(Exercise inputs begins)

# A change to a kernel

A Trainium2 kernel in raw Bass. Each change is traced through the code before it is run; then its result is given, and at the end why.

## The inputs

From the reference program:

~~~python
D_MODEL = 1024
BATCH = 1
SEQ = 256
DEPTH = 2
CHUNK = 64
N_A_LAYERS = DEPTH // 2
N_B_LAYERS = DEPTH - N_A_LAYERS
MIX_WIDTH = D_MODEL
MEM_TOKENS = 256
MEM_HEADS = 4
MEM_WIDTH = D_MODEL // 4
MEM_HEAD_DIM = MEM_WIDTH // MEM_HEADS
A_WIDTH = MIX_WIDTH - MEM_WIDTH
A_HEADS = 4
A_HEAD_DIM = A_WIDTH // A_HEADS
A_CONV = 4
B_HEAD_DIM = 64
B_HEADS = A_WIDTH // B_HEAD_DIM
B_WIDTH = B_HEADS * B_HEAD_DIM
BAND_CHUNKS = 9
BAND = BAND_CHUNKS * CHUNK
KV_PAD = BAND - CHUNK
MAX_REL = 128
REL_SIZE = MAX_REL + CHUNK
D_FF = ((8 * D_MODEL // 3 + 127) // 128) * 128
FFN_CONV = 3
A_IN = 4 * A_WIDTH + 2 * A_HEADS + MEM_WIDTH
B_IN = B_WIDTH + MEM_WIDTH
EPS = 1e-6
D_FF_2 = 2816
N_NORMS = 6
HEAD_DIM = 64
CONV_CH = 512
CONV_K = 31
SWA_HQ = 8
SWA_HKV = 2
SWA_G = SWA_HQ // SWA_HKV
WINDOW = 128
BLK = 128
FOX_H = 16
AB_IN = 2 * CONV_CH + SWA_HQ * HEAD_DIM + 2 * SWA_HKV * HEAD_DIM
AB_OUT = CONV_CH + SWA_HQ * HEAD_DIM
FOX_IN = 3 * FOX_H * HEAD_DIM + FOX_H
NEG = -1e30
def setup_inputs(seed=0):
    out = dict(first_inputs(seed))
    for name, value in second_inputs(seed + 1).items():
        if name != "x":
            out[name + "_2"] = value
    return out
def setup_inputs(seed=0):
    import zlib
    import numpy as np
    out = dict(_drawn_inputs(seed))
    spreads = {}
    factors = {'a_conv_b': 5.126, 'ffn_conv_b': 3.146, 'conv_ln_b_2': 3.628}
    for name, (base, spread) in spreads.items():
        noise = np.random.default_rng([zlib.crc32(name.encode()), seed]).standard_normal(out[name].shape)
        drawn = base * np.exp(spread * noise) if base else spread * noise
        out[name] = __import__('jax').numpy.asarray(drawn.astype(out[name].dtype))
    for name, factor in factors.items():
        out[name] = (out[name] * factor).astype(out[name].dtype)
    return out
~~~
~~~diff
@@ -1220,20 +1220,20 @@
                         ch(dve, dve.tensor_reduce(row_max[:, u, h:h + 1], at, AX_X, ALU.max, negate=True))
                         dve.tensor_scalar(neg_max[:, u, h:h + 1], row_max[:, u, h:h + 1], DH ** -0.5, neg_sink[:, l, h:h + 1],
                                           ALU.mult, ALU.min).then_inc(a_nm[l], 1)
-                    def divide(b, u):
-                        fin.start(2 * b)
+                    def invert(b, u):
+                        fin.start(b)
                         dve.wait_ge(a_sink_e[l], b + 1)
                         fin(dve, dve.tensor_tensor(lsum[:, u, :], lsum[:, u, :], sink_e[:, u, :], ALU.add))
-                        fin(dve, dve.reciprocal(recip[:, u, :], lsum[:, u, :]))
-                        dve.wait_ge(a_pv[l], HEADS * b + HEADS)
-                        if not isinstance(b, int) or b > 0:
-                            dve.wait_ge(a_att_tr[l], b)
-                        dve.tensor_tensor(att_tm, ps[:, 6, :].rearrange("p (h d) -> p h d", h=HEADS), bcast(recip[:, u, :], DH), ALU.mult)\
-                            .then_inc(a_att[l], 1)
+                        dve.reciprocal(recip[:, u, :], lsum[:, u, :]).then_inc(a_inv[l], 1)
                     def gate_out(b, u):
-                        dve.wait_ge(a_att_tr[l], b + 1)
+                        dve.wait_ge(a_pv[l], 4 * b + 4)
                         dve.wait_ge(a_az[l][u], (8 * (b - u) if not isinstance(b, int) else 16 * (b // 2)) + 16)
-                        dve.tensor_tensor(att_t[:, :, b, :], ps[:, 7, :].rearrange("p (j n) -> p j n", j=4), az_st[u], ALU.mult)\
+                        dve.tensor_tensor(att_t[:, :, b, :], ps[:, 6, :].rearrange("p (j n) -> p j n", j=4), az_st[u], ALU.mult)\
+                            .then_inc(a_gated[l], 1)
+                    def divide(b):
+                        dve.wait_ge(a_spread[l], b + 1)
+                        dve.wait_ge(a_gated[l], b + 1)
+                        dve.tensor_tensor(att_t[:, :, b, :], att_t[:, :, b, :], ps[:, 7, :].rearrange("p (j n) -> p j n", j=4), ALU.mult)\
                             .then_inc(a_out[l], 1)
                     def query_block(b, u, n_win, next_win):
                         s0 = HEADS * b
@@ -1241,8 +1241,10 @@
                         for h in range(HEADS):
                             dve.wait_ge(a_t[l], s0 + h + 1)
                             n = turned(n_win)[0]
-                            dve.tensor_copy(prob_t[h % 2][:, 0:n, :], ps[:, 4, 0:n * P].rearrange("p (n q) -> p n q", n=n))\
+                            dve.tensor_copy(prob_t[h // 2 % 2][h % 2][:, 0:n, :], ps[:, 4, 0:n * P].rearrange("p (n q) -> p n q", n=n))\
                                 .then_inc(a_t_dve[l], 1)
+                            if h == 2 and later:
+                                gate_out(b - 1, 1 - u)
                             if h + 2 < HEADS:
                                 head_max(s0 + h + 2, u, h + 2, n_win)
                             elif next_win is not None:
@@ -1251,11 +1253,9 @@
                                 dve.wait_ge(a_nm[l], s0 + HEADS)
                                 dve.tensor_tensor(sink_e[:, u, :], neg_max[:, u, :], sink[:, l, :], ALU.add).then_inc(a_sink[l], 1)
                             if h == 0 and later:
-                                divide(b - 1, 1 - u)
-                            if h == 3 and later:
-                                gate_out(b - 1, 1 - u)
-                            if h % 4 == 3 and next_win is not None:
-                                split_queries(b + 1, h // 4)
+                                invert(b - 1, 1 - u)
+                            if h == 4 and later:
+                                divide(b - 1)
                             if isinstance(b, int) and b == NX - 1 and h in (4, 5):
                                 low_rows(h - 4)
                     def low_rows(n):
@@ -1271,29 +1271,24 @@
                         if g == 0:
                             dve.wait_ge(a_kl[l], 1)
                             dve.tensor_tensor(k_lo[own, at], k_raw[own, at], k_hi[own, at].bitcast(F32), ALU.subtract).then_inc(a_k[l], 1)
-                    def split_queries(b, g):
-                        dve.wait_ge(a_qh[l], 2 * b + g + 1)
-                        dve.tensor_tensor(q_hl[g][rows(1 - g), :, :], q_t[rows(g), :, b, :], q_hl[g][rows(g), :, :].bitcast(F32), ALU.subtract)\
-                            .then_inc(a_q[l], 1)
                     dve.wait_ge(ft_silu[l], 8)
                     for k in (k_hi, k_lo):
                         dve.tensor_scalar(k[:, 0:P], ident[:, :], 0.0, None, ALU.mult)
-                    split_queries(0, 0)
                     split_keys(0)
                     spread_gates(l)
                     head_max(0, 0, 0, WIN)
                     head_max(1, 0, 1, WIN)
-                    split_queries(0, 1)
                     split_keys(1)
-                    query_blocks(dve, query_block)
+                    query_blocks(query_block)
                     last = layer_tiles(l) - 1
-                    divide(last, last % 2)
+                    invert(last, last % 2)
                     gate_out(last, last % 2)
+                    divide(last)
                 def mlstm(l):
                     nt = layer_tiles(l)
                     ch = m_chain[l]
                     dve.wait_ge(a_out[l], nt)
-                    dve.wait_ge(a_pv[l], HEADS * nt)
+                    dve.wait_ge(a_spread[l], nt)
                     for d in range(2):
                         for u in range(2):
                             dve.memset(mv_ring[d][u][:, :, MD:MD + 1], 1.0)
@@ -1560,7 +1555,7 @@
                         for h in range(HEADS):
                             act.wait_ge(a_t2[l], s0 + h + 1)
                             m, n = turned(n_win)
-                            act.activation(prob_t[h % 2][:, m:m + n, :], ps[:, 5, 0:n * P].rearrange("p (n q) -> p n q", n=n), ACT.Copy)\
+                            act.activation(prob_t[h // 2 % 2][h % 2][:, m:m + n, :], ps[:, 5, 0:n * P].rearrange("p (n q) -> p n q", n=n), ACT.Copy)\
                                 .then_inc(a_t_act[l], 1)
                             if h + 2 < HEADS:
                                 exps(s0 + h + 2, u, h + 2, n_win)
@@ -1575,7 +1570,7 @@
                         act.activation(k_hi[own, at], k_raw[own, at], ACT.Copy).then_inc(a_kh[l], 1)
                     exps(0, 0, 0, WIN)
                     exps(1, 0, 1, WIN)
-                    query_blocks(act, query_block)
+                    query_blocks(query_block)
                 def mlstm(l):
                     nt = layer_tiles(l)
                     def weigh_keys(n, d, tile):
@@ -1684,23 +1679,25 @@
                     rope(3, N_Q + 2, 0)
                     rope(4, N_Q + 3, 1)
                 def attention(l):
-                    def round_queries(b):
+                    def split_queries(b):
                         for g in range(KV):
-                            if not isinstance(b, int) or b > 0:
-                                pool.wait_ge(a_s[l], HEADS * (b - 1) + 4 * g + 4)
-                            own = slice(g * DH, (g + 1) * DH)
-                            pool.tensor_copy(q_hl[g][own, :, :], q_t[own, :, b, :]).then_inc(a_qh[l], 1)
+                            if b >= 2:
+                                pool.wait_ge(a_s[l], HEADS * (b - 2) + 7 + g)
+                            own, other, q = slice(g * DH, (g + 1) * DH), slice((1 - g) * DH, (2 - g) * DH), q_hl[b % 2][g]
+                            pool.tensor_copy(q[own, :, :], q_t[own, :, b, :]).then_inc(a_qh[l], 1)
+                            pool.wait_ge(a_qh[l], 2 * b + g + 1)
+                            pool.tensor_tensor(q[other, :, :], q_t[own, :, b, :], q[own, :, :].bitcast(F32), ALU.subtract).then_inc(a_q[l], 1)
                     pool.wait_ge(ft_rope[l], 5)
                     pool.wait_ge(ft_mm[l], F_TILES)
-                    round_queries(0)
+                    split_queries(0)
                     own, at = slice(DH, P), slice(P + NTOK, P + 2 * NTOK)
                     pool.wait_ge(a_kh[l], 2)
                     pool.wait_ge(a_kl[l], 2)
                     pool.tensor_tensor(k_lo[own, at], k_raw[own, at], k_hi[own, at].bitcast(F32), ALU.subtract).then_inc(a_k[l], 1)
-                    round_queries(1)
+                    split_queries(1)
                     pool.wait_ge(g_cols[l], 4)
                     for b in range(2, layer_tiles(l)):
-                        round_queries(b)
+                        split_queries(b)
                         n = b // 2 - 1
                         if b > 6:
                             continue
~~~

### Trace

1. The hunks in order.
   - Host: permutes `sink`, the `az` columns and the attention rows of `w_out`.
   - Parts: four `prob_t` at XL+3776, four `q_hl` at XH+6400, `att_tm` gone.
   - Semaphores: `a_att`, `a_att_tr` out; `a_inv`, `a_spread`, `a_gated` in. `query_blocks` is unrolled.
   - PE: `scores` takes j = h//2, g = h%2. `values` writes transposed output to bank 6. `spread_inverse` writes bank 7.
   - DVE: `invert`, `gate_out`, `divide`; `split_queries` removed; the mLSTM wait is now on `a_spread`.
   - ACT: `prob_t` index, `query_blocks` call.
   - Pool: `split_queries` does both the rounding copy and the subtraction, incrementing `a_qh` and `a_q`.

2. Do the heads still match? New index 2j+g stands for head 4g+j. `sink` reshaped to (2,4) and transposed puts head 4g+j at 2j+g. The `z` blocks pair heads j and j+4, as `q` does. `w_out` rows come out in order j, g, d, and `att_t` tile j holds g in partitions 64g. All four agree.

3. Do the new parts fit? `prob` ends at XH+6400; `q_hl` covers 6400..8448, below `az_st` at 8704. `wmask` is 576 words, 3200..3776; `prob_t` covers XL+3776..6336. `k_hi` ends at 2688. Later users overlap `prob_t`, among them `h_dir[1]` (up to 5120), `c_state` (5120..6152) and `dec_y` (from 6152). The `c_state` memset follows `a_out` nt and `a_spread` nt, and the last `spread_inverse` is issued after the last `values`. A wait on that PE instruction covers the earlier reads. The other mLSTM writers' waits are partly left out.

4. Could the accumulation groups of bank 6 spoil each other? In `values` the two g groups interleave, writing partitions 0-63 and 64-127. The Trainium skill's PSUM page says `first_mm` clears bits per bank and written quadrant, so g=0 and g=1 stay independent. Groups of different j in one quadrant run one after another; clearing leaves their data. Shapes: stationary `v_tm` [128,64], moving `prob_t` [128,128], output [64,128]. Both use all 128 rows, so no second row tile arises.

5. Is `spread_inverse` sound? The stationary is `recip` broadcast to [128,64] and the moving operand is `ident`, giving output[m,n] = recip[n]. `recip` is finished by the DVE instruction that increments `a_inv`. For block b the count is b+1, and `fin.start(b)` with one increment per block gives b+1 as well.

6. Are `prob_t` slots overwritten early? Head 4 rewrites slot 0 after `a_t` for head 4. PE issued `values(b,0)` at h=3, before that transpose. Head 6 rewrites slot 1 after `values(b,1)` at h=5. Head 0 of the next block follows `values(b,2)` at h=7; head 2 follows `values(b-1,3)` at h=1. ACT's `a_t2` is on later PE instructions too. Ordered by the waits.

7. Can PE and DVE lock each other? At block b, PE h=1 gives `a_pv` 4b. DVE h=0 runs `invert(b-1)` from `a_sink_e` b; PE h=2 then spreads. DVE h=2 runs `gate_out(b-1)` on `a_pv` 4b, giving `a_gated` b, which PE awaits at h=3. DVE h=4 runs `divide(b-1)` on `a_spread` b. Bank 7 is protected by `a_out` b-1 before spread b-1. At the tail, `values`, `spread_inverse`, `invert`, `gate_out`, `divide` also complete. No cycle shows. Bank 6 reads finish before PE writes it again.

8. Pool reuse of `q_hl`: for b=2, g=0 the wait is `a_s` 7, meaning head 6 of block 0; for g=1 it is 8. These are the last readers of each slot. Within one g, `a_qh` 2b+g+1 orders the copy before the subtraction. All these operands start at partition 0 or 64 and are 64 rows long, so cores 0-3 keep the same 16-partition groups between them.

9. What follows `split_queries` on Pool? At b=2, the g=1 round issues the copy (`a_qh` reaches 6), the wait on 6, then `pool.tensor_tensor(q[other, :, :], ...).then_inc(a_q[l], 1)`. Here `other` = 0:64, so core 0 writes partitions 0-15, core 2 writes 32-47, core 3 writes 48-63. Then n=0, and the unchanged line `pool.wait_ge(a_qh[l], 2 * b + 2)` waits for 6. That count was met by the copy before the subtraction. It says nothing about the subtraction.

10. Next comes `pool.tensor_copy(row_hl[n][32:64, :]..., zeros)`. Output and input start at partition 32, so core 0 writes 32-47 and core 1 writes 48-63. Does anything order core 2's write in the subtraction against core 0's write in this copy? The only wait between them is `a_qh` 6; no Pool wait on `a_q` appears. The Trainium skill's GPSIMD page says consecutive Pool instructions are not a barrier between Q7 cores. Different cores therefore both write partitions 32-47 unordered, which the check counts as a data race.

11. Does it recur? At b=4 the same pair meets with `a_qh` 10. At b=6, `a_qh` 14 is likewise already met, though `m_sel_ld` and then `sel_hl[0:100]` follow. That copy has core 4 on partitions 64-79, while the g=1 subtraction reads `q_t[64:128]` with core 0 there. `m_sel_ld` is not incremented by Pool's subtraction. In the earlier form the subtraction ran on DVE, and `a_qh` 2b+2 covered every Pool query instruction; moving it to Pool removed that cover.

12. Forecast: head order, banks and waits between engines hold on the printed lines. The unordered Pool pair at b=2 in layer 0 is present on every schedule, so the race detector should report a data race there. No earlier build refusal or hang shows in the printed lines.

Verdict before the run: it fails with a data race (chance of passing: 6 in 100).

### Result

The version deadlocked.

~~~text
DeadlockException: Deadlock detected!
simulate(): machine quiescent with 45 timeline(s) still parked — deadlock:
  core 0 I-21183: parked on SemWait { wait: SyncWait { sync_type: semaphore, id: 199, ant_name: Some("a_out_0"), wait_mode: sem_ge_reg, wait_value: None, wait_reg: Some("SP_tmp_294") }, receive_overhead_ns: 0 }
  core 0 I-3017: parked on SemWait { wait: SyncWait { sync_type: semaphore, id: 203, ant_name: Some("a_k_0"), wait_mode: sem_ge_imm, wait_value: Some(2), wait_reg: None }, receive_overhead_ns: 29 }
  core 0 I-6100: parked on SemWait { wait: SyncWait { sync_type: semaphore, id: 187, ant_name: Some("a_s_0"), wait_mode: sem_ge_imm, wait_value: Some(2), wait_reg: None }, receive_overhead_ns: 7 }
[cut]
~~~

(Exercise inputs ends)

Exercise directions: Write down exactly the span of lines above from the one containing "The version deadlocked." to the one containing "core 0 I-3017: parked", both ends included.

Finished task:
The version deadlocked.

~~~text
DeadlockException: Deadlock detected!
simulate(): machine quiescent with 45 timeline(s) still parked — deadlock:
  core 0 I-21183: parked on SemWait { wait: SyncWait { sync_type: semaphore, id: 199, ant_name: Some("a_out_0"), wait_mode: sem_ge_reg, wait_value: None, wait_reg: Some("SP_tmp_294") }, receive_overhead_ns: 0 }
  core 0 I-3017: parked on SemWait { wait: SyncWait { sync_type: semaphore, id: 203, ant_name: Some("a_k_0"), wait_mode: sem_ge_imm, wait_value: Some(2), wait_reg: None }, receive_overhead_ns: 29 }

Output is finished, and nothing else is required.